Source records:
● ● ● ● ● ● ●
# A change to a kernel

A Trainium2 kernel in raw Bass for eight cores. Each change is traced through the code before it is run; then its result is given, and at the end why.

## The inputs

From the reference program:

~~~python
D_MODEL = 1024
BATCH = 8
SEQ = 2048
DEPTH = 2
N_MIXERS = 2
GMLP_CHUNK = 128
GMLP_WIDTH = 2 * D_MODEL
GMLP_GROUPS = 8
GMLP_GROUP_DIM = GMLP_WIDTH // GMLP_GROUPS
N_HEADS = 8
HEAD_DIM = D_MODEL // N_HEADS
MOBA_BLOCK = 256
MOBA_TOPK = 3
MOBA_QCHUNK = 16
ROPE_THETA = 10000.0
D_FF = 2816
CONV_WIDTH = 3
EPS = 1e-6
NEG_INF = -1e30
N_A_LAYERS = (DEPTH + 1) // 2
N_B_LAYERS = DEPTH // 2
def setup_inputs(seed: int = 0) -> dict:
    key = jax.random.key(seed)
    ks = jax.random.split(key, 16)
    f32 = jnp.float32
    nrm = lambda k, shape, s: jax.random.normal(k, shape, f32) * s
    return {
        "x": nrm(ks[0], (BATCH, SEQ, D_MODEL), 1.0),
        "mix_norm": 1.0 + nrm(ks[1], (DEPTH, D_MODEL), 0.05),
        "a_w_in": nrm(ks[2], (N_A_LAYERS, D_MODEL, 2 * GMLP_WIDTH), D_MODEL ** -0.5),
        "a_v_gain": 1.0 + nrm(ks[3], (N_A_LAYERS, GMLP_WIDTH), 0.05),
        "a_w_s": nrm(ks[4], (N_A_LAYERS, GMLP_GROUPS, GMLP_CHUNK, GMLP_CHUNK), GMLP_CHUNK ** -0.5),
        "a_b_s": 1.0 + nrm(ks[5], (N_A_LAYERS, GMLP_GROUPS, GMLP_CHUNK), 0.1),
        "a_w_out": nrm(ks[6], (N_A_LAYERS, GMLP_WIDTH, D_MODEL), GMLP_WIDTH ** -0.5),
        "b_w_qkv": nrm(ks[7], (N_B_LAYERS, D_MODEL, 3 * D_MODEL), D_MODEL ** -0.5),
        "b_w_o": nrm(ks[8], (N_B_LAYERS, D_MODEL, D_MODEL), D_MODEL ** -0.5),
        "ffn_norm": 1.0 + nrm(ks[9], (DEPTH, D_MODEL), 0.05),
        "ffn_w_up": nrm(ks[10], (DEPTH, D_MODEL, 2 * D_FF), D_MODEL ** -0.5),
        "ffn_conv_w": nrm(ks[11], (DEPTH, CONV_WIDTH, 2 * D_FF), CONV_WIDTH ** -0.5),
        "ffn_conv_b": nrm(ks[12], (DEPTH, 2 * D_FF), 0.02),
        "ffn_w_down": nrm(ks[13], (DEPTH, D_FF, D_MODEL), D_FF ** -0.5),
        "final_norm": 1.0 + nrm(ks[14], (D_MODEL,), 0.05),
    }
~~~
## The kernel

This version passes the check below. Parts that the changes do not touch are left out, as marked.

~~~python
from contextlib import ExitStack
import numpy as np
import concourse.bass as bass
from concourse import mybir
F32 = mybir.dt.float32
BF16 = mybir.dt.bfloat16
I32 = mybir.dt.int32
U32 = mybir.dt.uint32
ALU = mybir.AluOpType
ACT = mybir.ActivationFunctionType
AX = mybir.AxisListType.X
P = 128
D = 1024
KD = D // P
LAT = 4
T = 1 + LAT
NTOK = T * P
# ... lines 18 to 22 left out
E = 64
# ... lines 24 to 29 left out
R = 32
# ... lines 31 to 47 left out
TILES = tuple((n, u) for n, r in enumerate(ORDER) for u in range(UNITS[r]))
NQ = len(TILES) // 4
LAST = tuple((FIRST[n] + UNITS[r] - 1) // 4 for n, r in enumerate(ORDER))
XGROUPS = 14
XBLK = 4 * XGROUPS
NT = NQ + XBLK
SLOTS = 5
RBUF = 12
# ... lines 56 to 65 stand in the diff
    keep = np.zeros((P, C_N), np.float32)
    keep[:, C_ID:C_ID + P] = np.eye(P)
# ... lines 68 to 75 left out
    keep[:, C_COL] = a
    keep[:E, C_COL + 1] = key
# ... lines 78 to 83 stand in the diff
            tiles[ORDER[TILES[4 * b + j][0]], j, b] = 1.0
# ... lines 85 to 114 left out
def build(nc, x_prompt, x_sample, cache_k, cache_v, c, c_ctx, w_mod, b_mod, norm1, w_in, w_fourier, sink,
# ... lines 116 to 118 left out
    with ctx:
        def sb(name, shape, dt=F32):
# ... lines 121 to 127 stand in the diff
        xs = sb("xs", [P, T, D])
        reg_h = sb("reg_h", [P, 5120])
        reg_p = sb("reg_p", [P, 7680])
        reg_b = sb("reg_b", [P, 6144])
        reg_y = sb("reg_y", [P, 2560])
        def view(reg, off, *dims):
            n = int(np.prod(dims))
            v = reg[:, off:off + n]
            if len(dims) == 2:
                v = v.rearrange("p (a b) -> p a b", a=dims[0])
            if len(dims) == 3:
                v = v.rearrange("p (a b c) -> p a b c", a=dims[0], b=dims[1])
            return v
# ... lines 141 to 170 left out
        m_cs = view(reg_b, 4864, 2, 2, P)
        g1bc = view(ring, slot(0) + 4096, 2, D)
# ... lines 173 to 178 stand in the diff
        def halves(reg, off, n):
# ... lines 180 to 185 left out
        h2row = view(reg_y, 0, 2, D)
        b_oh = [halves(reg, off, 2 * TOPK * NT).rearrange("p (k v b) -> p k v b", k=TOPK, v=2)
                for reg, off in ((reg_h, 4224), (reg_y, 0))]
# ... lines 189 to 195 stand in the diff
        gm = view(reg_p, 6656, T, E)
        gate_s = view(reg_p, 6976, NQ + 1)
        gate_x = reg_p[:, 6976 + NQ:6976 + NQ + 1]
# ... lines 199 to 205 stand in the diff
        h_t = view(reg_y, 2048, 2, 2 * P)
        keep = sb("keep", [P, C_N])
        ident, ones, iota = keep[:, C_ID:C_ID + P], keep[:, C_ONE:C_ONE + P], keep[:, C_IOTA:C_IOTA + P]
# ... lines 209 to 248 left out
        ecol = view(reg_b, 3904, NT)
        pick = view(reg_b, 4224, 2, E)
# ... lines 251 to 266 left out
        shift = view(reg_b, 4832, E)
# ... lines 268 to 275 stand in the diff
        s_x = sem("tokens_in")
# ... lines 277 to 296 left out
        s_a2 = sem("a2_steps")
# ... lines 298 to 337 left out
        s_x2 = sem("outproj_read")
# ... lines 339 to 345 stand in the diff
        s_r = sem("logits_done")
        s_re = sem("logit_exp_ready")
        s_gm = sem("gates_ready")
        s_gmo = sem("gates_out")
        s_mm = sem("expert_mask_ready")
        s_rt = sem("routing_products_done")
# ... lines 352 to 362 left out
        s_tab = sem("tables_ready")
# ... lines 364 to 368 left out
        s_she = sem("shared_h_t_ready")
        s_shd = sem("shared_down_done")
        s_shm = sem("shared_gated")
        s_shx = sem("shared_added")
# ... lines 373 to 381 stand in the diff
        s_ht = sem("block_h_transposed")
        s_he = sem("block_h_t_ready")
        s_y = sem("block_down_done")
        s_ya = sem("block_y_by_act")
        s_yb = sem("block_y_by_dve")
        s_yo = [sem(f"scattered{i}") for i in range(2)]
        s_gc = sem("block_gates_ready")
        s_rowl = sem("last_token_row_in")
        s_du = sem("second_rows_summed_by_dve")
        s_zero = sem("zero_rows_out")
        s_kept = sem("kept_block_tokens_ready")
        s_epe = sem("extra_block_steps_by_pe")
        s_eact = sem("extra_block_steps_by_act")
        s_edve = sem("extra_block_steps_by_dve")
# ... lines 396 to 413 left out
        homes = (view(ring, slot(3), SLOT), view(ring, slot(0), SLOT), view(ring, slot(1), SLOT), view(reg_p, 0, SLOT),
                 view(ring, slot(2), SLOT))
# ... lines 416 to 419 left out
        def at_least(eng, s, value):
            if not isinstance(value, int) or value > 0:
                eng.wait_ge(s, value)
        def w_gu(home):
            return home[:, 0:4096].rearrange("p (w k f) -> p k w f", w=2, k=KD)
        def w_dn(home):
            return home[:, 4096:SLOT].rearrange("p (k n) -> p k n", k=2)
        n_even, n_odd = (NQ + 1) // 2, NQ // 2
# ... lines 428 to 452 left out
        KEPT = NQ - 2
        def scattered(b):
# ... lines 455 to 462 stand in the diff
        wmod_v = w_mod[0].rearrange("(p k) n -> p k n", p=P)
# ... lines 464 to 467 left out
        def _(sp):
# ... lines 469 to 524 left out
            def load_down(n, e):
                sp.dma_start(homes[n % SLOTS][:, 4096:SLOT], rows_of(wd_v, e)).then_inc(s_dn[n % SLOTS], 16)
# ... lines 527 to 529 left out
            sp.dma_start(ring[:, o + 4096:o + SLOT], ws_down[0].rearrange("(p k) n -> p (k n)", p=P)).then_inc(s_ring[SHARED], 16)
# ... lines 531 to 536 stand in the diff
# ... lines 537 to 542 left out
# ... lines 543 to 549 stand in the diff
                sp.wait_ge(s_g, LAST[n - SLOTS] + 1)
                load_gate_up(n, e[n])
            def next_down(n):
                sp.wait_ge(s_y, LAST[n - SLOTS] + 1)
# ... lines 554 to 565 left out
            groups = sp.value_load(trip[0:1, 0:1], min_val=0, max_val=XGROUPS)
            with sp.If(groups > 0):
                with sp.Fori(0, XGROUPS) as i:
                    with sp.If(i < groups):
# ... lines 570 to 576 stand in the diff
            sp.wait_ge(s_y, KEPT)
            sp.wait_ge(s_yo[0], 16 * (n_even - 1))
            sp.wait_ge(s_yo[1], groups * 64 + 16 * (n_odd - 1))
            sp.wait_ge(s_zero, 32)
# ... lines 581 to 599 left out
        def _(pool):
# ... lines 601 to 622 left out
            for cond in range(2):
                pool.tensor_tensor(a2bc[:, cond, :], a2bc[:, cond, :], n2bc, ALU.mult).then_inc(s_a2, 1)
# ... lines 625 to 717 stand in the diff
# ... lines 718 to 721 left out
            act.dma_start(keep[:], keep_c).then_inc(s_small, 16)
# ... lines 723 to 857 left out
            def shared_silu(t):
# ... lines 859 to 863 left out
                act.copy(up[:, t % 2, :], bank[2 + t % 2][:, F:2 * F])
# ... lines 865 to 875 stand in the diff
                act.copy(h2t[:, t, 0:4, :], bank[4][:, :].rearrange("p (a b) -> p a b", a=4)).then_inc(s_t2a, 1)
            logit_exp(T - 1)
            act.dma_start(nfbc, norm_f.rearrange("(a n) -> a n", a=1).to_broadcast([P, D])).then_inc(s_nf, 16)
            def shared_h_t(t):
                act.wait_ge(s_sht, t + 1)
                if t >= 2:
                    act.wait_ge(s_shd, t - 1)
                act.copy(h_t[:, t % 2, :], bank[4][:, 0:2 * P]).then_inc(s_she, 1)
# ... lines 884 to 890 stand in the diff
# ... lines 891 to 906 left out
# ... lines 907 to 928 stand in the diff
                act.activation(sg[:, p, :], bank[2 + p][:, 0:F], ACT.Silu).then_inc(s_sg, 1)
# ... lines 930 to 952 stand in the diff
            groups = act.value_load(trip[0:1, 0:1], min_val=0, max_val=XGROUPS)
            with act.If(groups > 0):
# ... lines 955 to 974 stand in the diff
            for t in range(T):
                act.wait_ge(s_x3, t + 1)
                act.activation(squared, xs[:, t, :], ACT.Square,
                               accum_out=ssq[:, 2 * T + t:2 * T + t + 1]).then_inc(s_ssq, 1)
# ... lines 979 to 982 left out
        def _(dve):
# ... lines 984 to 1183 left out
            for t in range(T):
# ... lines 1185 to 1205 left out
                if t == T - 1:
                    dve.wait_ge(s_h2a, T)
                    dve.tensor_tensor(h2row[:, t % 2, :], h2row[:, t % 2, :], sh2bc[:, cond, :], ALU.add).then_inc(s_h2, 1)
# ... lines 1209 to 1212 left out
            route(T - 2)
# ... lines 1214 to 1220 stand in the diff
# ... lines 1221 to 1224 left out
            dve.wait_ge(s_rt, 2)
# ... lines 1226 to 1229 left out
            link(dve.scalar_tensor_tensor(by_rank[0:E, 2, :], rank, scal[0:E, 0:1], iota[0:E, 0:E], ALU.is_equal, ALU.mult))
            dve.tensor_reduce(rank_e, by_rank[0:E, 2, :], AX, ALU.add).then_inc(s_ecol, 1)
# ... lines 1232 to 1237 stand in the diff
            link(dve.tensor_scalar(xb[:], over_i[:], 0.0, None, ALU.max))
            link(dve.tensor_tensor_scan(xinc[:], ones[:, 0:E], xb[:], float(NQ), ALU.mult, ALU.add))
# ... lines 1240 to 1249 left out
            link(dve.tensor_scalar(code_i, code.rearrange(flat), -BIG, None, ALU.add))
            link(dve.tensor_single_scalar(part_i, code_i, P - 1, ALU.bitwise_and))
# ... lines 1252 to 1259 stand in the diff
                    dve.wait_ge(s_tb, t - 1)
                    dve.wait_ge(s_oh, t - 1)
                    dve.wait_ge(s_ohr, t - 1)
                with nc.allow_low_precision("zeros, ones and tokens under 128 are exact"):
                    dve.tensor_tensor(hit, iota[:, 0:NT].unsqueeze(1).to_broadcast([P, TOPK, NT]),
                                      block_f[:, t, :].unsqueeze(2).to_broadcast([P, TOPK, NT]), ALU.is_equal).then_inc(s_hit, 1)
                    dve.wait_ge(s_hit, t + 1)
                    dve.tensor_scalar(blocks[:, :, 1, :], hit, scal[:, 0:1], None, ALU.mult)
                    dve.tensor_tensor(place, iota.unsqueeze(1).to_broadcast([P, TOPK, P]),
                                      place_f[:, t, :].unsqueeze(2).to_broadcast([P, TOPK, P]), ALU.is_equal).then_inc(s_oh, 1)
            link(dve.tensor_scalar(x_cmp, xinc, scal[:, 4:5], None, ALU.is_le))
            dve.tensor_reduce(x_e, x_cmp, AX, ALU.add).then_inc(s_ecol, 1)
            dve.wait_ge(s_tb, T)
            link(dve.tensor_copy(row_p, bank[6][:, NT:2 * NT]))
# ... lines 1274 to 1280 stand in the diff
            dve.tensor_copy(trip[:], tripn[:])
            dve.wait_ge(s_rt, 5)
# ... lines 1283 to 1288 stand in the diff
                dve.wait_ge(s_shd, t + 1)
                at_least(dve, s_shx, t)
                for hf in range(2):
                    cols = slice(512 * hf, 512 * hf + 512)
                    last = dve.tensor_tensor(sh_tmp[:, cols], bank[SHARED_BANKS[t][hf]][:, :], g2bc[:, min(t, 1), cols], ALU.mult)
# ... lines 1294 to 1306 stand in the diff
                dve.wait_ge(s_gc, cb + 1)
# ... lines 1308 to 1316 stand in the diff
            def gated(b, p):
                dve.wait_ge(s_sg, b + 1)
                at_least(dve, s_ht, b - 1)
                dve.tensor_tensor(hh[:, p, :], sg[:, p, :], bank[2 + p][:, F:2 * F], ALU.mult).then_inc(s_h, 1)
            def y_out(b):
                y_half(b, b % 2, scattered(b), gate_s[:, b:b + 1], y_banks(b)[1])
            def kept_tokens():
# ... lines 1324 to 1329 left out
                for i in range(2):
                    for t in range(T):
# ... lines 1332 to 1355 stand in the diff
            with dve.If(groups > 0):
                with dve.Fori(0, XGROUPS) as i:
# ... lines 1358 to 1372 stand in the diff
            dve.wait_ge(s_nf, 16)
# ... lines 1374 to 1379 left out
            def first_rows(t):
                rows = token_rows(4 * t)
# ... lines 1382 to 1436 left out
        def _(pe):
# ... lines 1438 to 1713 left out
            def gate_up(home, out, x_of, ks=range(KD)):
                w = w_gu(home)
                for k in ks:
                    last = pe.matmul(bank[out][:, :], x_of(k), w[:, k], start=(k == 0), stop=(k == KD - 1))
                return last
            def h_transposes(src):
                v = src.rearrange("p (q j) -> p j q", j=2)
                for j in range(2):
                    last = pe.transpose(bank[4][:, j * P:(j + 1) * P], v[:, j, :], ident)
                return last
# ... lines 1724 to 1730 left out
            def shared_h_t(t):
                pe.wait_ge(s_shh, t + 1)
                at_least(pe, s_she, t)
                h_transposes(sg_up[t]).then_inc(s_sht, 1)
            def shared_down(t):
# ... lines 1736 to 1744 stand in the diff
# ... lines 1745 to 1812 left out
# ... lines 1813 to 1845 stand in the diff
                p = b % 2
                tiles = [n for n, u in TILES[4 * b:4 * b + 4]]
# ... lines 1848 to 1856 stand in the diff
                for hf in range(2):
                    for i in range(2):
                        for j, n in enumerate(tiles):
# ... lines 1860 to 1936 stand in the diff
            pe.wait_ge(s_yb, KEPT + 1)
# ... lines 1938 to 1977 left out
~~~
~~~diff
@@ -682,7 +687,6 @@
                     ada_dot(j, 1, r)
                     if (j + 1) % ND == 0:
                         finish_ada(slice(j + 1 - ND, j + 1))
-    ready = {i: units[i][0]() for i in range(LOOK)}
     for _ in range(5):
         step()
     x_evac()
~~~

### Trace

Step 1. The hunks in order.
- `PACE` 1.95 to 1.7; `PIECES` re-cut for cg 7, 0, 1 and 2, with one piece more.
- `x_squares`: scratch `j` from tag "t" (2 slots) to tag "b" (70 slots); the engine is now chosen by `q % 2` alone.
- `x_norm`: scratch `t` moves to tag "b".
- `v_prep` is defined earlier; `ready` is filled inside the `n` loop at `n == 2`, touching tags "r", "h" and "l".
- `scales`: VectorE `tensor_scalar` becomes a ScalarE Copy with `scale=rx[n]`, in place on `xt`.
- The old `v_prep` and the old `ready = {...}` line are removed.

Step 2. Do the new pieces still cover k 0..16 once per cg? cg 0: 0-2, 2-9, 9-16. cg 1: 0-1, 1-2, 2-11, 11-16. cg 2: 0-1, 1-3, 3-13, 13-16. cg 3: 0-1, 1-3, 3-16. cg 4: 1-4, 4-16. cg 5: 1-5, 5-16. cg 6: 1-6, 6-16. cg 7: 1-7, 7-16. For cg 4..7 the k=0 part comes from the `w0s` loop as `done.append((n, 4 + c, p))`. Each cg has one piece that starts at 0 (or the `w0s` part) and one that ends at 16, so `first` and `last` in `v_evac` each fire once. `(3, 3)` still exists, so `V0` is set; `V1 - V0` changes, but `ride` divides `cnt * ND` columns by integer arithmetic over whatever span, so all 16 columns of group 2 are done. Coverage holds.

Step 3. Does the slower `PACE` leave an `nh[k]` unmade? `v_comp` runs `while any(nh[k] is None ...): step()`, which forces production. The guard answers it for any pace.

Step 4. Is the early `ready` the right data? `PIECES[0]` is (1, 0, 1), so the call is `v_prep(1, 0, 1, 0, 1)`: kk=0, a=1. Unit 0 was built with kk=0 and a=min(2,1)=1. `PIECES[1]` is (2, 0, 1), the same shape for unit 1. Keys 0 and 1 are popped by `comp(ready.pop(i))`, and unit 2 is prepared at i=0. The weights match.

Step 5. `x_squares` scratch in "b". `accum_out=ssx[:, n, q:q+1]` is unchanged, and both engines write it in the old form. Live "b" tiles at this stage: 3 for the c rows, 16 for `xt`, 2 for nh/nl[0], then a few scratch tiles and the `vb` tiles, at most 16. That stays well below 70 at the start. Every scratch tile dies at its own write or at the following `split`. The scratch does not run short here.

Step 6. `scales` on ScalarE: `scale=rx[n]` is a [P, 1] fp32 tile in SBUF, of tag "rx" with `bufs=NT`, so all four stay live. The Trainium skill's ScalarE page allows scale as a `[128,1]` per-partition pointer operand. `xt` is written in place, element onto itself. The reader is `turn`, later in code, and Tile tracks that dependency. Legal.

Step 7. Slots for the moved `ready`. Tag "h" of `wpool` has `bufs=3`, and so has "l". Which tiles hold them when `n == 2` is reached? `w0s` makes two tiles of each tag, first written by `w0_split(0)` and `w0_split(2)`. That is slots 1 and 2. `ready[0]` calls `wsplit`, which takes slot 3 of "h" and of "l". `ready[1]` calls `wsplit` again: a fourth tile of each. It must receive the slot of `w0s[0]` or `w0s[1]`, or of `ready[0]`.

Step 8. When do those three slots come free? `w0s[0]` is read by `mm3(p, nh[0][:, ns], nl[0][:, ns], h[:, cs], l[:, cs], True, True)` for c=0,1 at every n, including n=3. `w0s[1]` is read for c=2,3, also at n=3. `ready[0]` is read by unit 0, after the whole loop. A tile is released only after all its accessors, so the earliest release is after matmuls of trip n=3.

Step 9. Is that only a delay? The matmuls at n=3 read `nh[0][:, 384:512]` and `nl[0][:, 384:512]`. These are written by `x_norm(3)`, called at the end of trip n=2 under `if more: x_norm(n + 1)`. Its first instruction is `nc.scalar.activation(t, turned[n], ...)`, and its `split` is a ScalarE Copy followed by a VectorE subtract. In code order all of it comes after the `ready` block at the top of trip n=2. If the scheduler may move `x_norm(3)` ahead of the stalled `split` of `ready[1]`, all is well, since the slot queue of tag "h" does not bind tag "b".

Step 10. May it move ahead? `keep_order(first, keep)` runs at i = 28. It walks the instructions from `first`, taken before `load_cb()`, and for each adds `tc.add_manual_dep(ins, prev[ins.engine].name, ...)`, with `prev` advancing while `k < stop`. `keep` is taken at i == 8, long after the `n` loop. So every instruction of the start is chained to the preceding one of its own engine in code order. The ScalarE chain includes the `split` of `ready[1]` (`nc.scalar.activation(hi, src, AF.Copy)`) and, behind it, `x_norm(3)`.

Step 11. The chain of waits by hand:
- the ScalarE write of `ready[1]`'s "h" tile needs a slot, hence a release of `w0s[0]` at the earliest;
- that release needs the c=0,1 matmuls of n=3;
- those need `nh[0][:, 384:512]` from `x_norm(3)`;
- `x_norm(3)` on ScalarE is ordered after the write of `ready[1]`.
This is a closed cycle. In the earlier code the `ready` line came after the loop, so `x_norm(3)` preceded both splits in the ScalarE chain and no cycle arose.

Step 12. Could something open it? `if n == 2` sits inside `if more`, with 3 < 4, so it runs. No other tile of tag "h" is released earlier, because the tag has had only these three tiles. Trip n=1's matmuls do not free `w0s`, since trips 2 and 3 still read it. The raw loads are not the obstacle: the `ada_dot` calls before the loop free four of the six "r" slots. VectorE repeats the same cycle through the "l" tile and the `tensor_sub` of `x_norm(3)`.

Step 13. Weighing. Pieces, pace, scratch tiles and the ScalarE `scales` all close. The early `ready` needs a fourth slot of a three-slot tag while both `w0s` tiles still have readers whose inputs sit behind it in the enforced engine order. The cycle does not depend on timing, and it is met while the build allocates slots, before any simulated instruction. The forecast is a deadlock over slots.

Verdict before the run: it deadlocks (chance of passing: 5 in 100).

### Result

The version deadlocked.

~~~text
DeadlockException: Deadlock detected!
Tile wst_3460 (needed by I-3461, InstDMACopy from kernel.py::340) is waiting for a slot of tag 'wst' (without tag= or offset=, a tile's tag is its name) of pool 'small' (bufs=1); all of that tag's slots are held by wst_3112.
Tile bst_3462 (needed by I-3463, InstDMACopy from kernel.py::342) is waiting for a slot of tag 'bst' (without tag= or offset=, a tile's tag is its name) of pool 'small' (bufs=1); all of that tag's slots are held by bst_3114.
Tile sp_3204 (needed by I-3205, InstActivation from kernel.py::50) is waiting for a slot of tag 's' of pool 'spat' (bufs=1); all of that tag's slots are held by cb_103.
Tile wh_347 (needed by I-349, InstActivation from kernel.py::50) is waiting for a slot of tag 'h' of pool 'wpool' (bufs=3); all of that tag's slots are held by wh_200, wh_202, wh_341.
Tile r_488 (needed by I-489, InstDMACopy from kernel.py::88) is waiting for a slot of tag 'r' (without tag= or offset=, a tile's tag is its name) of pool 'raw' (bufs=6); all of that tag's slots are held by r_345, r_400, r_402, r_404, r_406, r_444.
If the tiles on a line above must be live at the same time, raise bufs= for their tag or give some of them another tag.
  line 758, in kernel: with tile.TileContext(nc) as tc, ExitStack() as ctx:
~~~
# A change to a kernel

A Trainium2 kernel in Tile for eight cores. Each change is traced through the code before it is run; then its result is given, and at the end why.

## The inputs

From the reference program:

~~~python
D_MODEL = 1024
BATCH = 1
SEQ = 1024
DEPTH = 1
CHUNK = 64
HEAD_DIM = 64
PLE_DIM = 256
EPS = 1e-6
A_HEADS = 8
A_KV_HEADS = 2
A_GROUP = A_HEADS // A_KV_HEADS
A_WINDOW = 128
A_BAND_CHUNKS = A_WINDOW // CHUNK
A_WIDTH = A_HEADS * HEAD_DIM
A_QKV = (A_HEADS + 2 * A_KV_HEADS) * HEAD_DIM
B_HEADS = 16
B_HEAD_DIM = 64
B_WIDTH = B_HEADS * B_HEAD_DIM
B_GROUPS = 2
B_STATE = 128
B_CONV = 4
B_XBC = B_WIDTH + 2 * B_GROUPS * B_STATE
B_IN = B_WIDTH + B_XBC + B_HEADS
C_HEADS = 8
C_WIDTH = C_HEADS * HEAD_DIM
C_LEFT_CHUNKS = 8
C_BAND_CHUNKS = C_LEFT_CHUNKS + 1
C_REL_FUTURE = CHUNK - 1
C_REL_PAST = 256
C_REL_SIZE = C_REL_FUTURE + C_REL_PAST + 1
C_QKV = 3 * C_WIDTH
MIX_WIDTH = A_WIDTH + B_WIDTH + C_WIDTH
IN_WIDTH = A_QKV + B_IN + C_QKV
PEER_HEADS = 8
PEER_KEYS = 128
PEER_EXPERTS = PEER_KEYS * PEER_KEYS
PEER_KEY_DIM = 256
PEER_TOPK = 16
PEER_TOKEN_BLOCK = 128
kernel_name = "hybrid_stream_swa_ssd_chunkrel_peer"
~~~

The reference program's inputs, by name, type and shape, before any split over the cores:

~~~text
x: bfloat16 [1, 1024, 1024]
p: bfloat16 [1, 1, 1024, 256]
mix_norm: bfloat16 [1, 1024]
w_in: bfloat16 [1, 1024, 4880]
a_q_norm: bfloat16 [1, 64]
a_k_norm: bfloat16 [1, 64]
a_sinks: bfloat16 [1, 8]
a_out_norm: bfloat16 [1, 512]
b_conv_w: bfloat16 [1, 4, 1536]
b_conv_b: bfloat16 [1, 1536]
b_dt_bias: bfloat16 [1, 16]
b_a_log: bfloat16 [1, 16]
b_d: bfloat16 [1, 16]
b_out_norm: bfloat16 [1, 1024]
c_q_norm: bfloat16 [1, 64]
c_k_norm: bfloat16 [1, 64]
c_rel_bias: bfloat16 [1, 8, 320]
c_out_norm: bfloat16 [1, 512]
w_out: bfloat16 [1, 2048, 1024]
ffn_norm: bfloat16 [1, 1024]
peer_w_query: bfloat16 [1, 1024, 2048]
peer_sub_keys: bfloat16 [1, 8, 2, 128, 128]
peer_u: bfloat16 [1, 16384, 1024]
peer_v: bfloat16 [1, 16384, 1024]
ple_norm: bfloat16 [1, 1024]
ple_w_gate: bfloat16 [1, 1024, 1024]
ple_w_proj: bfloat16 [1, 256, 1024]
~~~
● ● ● ● ● ● ●
*Assignment:* Each line of the entries where the string "InstActivation" occurs should be shown.

*Task answer:*
Tile sp_3204 (needed by I-3205, InstActivation from kernel.py::50) is waiting for a slot of tag 's' of pool 'spat' (bufs=1); all of that tag's slots are held by cb_103.
Tile wh_347 (needed by I-349, InstActivation from kernel.py::50) is waiting for a slot of tag 'h' of pool 'wpool' (bufs=3); all of that tag's slots are held by wh_200, wh_202, wh_341.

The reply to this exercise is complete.